Task prompt:
Look through the records, and wherever the string "concourse" turns up, copy out that line.

Stored dataset items:
◆ ◆ ◆ ◆ ◆
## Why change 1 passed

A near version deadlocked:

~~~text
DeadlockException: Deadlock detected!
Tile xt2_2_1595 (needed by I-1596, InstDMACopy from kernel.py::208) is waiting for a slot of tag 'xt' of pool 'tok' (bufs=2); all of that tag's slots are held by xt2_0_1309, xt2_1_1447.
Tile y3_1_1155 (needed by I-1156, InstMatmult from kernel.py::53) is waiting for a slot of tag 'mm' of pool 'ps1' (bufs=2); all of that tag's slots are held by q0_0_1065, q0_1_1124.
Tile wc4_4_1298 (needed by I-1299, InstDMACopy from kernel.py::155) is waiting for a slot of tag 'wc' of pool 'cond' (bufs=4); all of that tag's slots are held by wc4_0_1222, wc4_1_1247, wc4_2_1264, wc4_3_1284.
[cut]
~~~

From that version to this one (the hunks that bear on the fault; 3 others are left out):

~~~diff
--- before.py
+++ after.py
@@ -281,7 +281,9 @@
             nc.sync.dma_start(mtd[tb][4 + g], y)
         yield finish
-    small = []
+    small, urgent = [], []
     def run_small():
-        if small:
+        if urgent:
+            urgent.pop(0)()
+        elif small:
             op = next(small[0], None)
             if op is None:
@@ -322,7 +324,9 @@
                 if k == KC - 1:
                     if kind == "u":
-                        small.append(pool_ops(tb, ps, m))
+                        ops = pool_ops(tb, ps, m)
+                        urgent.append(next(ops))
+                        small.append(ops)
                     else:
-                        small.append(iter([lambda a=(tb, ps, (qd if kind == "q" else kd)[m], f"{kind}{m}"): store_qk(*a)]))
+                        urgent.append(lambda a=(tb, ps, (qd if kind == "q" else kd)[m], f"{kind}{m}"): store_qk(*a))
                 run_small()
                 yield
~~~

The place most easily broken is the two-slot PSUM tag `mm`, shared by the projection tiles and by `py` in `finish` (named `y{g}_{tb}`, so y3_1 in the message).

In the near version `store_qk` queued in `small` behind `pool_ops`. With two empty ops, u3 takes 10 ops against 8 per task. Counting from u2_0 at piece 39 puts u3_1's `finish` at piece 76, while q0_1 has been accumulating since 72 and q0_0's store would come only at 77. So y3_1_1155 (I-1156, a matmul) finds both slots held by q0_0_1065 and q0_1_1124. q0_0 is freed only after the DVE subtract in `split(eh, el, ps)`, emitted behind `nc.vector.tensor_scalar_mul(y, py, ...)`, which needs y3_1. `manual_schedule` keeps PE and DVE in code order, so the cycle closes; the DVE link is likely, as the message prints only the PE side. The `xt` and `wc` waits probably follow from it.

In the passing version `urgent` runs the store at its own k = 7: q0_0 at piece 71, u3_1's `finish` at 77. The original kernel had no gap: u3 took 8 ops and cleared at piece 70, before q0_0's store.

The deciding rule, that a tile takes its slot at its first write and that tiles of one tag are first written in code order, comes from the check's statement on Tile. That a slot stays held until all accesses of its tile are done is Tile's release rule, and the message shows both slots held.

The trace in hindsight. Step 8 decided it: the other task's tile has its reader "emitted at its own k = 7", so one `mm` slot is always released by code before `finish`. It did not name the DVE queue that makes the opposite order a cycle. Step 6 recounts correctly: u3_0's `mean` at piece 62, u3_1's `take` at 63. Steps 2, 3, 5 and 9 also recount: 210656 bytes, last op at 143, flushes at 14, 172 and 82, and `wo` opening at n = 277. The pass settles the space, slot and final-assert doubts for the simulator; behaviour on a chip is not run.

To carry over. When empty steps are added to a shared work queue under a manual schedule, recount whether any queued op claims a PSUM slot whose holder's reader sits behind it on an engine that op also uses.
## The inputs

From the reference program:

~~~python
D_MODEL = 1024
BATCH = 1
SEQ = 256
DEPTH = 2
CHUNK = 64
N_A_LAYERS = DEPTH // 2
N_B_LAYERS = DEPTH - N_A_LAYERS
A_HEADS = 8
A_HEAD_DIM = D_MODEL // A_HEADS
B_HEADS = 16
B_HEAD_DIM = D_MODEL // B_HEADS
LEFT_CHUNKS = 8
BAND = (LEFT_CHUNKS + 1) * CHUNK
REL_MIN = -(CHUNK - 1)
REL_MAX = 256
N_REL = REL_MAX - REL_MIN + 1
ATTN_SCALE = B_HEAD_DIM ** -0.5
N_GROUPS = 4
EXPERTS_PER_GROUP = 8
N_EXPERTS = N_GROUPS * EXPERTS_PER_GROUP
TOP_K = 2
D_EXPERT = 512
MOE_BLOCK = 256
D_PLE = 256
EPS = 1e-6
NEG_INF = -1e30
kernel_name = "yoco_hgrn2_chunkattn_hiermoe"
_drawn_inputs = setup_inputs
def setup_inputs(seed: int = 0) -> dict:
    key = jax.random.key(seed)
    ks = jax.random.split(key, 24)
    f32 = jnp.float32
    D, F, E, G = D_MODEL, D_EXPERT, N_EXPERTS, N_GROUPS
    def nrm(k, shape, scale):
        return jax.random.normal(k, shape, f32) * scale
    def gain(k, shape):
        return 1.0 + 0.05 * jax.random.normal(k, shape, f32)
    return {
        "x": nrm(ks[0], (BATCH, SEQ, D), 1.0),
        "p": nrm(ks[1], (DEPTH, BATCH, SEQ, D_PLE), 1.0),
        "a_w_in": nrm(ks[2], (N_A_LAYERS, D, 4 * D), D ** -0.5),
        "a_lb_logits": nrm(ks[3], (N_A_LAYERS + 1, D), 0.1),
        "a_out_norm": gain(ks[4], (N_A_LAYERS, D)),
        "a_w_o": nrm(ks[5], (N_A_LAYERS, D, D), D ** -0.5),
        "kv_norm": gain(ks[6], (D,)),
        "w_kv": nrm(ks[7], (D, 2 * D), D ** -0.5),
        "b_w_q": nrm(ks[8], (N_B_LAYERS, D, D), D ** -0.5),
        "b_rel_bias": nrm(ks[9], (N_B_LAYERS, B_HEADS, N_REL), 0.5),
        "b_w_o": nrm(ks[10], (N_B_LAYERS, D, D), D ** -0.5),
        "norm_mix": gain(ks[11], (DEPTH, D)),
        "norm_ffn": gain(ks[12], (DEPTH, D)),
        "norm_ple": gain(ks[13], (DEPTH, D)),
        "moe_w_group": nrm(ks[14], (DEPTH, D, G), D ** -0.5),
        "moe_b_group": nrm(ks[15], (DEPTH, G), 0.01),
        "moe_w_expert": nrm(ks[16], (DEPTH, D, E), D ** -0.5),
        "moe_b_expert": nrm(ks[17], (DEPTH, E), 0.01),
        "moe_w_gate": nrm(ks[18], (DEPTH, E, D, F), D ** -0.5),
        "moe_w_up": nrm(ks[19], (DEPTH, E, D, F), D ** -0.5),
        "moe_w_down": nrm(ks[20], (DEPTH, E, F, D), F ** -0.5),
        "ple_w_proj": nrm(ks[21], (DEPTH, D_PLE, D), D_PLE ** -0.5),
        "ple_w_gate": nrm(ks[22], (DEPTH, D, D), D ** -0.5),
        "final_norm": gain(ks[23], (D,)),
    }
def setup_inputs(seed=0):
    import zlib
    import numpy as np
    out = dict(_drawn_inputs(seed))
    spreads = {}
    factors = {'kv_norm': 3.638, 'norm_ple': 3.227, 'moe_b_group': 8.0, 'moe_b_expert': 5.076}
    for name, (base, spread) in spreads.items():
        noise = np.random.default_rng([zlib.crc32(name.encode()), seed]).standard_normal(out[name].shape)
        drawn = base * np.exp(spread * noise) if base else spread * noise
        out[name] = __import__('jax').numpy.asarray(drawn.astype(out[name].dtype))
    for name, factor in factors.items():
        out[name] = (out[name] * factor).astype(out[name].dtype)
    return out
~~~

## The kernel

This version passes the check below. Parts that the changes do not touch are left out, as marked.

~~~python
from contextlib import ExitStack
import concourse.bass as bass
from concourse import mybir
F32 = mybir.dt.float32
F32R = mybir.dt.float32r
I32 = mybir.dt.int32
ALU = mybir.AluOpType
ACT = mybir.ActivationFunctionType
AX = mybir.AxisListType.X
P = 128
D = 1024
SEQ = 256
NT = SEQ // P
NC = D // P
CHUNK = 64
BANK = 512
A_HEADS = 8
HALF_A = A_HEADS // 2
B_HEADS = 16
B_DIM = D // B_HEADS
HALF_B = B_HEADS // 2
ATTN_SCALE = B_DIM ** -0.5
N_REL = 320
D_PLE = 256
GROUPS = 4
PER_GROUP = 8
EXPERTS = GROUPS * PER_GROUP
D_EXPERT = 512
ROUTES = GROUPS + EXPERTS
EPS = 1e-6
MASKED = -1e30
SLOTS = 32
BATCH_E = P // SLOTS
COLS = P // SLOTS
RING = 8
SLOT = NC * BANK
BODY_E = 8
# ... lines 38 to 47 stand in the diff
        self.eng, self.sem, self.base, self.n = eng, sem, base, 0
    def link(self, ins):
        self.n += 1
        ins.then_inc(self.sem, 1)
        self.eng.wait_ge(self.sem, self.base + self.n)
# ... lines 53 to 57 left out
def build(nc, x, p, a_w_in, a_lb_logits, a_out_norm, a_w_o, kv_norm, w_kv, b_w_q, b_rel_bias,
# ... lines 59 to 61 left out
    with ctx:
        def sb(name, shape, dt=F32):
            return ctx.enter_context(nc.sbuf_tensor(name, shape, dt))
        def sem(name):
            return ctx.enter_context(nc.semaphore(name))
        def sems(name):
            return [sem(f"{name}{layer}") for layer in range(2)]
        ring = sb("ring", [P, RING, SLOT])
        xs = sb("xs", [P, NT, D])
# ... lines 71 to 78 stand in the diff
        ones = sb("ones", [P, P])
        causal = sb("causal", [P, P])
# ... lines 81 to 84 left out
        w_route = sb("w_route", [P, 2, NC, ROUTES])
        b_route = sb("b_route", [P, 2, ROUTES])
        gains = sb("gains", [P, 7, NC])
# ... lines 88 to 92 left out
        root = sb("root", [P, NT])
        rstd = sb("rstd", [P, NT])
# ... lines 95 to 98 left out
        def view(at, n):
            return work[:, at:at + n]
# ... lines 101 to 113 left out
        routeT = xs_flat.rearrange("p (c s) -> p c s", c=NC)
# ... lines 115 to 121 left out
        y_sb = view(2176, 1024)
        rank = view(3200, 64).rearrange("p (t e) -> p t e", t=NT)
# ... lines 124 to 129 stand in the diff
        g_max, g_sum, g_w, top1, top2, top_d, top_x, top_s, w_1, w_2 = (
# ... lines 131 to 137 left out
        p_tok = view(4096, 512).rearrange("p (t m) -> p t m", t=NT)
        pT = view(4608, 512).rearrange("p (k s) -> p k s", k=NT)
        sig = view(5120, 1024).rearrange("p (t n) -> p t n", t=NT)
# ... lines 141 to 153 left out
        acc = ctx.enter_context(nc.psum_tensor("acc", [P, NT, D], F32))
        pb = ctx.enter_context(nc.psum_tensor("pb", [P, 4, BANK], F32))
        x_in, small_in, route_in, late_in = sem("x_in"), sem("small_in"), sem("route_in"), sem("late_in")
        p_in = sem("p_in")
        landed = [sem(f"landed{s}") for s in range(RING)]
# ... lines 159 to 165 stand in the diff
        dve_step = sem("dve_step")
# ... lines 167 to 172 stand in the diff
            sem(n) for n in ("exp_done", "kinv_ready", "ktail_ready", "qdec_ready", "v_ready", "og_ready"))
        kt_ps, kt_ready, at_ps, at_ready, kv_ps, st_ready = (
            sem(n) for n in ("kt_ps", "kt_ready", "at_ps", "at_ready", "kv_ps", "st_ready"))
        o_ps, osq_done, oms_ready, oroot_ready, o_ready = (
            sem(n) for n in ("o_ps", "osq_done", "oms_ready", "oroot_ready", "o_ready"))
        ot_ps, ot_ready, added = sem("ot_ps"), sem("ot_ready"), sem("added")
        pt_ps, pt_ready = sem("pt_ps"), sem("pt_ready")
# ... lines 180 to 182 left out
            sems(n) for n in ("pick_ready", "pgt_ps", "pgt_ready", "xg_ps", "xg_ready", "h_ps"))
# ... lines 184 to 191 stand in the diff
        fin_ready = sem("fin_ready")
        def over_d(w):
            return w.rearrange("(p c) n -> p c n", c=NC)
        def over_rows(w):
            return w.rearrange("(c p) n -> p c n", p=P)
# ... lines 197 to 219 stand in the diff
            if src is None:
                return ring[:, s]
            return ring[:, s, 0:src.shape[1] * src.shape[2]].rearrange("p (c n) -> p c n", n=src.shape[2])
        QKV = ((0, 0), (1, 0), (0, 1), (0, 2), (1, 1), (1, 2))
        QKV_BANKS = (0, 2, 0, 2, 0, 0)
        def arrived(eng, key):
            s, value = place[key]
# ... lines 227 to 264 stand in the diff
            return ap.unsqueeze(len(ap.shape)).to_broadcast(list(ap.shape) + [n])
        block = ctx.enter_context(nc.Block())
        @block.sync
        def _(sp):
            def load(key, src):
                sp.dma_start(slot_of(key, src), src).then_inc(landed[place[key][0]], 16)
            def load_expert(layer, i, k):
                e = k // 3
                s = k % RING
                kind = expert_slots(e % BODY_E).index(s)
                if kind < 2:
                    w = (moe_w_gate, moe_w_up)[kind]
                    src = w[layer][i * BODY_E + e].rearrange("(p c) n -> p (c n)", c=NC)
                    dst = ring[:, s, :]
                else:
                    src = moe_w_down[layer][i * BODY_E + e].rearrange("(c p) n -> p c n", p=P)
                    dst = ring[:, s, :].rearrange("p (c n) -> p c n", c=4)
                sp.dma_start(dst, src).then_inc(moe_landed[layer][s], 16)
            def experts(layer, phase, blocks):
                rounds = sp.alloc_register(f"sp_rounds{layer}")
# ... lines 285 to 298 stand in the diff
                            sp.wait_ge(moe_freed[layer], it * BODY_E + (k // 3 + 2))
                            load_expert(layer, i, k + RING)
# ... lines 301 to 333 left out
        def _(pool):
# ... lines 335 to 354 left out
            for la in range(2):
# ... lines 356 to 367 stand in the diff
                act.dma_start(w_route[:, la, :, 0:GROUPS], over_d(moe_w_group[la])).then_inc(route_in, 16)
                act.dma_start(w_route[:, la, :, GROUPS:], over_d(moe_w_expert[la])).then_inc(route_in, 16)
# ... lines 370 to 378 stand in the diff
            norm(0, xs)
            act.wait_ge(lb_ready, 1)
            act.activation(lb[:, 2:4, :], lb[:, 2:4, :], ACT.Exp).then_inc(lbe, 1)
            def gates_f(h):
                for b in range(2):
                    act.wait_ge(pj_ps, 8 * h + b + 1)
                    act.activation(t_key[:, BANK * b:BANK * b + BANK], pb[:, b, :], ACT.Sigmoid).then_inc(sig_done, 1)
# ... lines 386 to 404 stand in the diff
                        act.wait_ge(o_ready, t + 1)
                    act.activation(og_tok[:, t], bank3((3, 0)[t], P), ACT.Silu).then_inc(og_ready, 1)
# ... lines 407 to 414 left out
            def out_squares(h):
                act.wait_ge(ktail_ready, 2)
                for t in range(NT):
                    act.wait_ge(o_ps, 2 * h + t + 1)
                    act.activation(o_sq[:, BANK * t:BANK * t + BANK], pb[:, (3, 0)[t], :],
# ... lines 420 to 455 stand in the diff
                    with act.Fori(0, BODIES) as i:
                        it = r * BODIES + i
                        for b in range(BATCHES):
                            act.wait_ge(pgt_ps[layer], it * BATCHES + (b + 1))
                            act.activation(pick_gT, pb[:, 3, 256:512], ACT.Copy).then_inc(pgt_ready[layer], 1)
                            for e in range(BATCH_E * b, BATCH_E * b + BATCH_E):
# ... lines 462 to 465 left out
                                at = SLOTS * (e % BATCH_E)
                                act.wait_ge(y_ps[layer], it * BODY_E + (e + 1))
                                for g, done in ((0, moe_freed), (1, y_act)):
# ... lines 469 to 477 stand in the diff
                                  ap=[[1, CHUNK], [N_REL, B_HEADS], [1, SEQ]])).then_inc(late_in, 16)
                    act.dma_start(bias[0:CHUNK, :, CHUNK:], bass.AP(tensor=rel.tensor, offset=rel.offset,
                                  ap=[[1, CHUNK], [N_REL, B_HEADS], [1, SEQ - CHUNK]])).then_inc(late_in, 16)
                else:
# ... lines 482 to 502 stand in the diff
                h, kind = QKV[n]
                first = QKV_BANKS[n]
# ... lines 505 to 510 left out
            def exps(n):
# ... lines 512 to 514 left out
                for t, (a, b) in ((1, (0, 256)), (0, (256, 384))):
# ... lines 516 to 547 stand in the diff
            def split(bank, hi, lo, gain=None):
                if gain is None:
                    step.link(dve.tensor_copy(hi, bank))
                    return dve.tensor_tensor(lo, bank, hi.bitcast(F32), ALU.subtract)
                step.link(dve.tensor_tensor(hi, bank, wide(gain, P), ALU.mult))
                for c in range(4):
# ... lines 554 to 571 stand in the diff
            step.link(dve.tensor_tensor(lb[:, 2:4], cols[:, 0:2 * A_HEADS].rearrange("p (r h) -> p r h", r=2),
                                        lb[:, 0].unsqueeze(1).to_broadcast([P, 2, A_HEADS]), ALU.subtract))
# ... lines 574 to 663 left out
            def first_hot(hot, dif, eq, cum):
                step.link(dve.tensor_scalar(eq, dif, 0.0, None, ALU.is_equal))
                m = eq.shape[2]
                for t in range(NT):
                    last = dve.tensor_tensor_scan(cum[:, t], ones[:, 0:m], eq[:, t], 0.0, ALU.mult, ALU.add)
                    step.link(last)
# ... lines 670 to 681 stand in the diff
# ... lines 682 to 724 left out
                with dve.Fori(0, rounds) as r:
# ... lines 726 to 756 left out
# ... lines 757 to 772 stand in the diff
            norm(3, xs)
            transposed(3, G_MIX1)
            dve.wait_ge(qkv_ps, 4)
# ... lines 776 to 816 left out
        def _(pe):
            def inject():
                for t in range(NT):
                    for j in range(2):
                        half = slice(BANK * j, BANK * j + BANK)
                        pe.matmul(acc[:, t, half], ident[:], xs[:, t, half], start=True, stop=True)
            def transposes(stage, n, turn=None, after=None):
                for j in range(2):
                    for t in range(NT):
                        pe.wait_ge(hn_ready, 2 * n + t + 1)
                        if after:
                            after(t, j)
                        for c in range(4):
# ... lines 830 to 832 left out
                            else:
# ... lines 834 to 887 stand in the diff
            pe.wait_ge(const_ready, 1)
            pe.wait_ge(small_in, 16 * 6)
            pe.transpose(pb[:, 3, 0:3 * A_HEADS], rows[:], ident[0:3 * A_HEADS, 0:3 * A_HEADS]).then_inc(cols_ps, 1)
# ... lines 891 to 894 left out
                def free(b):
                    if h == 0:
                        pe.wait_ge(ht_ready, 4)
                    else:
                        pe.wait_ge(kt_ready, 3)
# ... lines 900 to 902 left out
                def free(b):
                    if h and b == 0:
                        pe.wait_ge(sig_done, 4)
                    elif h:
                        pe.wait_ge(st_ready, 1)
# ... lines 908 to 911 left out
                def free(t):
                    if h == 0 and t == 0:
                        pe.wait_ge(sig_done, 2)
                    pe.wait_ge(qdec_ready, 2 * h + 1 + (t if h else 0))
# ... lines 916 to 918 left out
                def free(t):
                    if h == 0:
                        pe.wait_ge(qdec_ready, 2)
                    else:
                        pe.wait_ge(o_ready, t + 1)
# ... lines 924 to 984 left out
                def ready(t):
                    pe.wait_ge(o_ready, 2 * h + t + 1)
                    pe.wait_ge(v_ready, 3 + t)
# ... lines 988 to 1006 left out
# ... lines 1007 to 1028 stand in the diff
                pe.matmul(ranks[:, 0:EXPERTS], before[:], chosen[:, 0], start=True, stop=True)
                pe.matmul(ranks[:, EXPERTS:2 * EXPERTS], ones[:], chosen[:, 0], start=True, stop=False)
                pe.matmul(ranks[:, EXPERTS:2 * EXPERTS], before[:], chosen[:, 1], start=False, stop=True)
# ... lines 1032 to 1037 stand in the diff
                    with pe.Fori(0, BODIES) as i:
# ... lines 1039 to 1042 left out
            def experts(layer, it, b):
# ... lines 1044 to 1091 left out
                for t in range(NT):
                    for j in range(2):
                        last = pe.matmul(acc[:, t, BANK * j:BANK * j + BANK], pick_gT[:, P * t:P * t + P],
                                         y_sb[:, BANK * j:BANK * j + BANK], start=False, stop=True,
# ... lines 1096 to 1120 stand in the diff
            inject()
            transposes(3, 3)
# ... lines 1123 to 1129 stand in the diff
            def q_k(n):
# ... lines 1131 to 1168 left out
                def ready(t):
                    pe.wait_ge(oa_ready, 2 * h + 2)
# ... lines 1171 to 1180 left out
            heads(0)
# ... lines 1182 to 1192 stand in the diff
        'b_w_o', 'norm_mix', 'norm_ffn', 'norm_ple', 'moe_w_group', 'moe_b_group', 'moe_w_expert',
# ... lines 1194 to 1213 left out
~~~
◆ ◆ ◆ ◆ ◆
Response area:
import concourse.bass as bass
from concourse import mybir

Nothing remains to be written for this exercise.